[Records contained in a dataset]
□ □ □ □
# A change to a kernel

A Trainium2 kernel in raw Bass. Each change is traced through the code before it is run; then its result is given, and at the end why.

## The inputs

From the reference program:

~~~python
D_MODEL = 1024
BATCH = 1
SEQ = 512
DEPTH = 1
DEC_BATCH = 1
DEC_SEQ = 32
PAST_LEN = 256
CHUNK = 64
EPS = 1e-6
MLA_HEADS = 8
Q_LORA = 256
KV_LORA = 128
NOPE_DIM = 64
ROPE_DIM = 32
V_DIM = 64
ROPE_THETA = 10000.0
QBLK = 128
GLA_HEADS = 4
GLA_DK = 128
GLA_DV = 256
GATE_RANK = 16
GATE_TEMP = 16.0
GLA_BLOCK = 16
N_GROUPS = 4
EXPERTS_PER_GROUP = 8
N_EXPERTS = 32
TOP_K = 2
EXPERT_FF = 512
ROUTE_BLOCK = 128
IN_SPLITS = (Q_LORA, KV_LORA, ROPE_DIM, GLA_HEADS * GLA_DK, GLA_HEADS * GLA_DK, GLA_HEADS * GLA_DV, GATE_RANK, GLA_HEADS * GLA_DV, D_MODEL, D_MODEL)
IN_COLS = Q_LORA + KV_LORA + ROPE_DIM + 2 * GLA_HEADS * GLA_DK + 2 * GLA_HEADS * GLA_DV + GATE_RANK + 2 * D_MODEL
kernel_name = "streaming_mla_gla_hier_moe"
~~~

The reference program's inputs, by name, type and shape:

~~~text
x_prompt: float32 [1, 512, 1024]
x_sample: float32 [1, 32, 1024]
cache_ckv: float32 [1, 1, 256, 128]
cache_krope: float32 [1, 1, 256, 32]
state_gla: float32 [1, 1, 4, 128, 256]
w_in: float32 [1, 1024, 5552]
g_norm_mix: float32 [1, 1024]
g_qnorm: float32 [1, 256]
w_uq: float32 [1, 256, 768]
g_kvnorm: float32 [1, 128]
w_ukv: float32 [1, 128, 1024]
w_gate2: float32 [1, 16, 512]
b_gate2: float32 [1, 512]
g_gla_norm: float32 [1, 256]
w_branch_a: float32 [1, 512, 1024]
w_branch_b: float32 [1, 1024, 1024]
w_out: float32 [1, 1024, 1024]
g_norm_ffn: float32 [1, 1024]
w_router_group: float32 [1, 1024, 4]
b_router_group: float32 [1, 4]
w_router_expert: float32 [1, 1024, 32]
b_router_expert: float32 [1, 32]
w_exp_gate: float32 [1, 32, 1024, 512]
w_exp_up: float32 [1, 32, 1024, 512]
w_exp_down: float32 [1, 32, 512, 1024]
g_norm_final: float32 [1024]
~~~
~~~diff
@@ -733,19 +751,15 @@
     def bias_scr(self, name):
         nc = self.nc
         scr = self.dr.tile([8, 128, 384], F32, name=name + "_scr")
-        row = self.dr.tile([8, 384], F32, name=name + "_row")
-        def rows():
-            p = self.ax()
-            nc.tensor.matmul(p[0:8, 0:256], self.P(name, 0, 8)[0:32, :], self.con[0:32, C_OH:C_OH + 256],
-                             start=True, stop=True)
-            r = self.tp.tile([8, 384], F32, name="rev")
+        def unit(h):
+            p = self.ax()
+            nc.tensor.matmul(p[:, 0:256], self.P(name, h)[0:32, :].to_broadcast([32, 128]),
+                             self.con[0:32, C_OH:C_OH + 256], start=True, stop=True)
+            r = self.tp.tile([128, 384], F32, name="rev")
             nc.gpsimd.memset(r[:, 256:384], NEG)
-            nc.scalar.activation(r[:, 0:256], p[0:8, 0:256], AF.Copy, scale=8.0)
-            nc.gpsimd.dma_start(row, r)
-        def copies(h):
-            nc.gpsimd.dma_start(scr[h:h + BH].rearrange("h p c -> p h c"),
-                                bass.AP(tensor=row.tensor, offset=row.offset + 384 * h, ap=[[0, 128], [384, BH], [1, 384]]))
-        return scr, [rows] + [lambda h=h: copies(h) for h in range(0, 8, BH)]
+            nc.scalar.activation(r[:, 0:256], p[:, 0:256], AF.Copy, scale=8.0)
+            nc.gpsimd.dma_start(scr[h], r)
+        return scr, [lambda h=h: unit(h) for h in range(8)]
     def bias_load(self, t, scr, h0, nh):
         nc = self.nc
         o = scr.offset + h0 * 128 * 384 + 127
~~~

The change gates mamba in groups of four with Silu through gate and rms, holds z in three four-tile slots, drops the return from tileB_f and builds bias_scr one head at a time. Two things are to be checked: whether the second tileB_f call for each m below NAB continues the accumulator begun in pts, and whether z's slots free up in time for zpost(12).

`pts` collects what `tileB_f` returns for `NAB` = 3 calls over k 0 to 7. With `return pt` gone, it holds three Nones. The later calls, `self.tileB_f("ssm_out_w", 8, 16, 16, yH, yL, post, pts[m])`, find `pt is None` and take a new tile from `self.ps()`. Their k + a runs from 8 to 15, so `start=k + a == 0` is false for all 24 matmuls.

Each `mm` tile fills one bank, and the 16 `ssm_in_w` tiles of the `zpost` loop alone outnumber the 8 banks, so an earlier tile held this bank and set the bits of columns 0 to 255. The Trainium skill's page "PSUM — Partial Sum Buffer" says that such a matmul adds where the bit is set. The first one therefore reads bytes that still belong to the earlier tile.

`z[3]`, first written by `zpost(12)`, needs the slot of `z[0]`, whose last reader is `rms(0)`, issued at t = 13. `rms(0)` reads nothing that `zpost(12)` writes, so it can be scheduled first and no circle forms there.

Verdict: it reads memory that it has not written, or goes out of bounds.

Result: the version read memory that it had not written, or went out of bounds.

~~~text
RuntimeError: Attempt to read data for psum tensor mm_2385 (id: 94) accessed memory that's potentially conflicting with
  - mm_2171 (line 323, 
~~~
□ □ □ □
Exactly reproduce the lines of the entries above, from the one containing "RuntimeError: Attempt to" to the very last, and no others.

RuntimeError: Attempt to read data for psum tensor mm_2385 (id: 94) accessed memory that's potentially conflicting with
  - mm_2171 (line 323, 
~~~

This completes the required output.